ASSIGNED TASK »
Locate the line that contains "3. Ranks and" in the entries below, then repeat it and every following line through the line that contains "7. When is column", exactly, and no others.

────────────────

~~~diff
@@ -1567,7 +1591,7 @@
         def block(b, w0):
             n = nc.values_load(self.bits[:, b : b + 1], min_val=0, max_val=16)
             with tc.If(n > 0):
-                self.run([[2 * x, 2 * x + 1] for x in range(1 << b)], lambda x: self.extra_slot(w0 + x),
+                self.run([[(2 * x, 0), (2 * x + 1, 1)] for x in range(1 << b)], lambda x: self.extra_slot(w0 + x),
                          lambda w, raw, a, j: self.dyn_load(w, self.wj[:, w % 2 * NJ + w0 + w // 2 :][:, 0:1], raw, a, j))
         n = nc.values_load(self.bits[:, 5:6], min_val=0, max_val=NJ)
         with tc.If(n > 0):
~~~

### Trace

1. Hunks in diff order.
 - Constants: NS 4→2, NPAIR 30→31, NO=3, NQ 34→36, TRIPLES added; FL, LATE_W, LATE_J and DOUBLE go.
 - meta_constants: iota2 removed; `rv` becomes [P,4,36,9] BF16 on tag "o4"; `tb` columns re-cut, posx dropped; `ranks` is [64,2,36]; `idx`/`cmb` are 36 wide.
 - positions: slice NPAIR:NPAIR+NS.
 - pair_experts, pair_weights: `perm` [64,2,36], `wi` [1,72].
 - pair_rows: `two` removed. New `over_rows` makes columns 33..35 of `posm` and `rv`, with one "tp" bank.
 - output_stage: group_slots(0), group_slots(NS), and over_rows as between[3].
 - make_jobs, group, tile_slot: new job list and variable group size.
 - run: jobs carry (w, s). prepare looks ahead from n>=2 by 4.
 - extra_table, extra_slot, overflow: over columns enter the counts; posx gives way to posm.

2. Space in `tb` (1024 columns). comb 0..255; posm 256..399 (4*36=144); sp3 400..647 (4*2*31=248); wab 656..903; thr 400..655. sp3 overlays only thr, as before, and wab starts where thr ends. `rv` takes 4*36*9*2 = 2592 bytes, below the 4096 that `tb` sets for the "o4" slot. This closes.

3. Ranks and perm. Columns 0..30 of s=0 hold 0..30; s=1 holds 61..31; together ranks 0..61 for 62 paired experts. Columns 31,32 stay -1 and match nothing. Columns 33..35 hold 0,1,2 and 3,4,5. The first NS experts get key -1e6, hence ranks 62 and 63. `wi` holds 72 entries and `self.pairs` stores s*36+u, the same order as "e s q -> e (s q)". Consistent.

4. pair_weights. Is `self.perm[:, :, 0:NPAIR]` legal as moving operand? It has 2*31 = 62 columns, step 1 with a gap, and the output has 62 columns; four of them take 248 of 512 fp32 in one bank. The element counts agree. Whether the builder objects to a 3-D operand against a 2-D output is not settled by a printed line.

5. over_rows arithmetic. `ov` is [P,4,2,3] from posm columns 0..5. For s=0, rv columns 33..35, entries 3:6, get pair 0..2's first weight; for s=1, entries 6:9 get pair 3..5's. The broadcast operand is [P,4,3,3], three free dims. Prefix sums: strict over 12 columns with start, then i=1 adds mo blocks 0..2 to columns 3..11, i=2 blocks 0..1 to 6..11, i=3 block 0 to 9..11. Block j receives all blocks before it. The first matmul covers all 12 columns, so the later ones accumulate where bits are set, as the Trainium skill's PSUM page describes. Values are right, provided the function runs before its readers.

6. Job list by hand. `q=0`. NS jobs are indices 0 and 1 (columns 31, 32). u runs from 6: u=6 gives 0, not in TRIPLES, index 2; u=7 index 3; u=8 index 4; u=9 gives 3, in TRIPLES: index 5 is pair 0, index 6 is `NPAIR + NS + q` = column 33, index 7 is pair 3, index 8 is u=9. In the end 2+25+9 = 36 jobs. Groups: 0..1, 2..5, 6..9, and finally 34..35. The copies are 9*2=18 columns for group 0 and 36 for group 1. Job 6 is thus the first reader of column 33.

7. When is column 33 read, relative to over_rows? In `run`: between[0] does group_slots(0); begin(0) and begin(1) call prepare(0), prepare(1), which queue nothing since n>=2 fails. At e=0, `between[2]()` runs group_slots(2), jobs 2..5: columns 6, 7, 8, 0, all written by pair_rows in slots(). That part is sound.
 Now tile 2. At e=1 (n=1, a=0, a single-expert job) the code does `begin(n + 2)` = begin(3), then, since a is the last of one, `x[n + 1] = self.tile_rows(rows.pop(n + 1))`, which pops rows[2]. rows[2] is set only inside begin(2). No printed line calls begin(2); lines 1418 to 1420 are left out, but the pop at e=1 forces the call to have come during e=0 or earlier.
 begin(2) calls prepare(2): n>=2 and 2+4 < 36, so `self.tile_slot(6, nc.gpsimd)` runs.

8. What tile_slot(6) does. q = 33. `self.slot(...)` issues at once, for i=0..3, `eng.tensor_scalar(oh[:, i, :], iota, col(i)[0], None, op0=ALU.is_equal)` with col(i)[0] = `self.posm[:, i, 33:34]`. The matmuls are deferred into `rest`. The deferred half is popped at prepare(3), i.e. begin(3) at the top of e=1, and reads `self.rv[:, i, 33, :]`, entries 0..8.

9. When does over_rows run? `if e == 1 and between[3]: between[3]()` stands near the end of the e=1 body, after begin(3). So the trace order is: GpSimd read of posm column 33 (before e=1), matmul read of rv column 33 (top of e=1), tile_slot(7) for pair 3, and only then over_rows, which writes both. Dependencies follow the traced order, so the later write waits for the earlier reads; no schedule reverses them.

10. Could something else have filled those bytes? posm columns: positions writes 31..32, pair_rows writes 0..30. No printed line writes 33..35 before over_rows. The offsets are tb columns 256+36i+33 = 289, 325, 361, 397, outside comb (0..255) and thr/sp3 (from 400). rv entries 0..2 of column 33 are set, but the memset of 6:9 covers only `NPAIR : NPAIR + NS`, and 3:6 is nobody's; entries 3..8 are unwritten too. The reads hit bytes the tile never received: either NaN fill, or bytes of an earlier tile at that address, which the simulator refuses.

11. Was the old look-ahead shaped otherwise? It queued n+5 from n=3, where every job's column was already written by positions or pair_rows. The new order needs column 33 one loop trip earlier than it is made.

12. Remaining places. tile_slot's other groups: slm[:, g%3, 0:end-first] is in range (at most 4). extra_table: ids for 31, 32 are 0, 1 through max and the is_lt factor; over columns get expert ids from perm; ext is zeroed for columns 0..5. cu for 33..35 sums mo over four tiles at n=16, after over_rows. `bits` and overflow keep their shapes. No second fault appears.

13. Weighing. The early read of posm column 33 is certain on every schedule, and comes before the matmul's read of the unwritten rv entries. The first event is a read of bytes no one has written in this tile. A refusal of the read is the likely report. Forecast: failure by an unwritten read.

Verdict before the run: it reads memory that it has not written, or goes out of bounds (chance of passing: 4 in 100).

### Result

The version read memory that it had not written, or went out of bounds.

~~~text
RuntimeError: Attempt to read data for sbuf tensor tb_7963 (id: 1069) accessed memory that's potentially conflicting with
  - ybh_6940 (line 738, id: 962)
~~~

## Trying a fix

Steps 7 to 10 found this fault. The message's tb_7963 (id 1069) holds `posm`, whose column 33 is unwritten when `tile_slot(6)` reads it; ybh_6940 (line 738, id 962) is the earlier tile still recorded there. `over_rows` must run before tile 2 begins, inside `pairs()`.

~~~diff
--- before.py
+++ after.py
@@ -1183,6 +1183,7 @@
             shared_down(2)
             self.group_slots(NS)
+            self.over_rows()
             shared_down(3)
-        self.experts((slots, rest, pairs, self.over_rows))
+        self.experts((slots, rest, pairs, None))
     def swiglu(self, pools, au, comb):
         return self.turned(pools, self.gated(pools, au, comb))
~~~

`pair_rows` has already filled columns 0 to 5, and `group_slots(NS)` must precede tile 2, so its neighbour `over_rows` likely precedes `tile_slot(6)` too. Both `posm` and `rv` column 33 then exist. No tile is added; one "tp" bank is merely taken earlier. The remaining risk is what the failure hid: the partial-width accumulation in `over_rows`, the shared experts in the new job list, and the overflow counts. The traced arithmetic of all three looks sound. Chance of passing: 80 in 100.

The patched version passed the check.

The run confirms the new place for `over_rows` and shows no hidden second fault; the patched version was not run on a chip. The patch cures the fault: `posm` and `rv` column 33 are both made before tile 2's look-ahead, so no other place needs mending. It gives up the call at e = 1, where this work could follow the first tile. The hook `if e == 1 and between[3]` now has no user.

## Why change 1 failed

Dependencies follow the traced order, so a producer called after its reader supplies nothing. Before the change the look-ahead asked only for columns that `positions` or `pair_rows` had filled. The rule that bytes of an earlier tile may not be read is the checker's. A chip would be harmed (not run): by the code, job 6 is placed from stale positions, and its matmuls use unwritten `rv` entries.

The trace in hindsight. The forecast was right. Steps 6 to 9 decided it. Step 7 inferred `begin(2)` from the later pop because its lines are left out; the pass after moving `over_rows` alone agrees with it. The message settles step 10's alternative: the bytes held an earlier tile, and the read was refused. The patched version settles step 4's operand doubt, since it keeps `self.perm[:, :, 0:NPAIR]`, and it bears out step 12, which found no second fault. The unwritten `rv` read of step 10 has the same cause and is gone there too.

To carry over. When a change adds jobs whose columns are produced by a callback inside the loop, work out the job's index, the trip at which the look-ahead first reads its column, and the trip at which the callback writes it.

────────────────

RESULT OF THIS TASK »
3. Ranks and perm. Columns 0..30 of s=0 hold 0..30; s=1 holds 61..31; together ranks 0..61 for 62 paired experts. Columns 31,32 stay -1 and match nothing. Columns 33..35 hold 0,1,2 and 3,4,5. The first NS experts get key -1e6, hence ranks 62 and 63. `wi` holds 72 entries and `self.pairs` stores s*36+u, the same order as "e s q -> e (s q)". Consistent.

4. pair_weights. Is `self.perm[:, :, 0:NPAIR]` legal as moving operand? It has 2*31 = 62 columns, step 1 with a gap, and the output has 62 columns; four of them take 248 of 512 fp32 in one bank. The element counts agree. Whether the builder objects to a 3-D operand against a 2-D output is not settled by a printed line.

5. over_rows arithmetic. `ov` is [P,4,2,3] from posm columns 0..5. For s=0, rv columns 33..35, entries 3:6, get pair 0..2's first weight; for s=1, entries 6:9 get pair 3..5's. The broadcast operand is [P,4,3,3], three free dims. Prefix sums: strict over 12 columns with start, then i=1 adds mo blocks 0..2 to columns 3..11, i=2 blocks 0..1 to 6..11, i=3 block 0 to 9..11. Block j receives all blocks before it. The first matmul covers all 12 columns, so the later ones accumulate where bits are set, as the Trainium skill's PSUM page describes. Values are right, provided the function runs before its readers.

6. Job list by hand. `q=0`. NS jobs are indices 0 and 1 (columns 31, 32). u runs from 6: u=6 gives 0, not in TRIPLES, index 2; u=7 index 3; u=8 index 4; u=9 gives 3, in TRIPLES: index 5 is pair 0, index 6 is `NPAIR + NS + q` = column 33, index 7 is pair 3, index 8 is u=9. In the end 2+25+9 = 36 jobs. Groups: 0..1, 2..5, 6..9, and finally 34..35. The copies are 9*2=18 columns for group 0 and 36 for group 1. Job 6 is thus the first reader of column 33.

7. When is column 33 read, relative to over_rows? In `run`: between[0] does group_slots(0); begin(0) and begin(1) call prepare(0), prepare(1), which queue nothing since n>=2 fails. At e=0, `between[2]()` runs group_slots(2), jobs 2..5: columns 6, 7, 8, 0, all written by pair_rows in slots(). That part is sound.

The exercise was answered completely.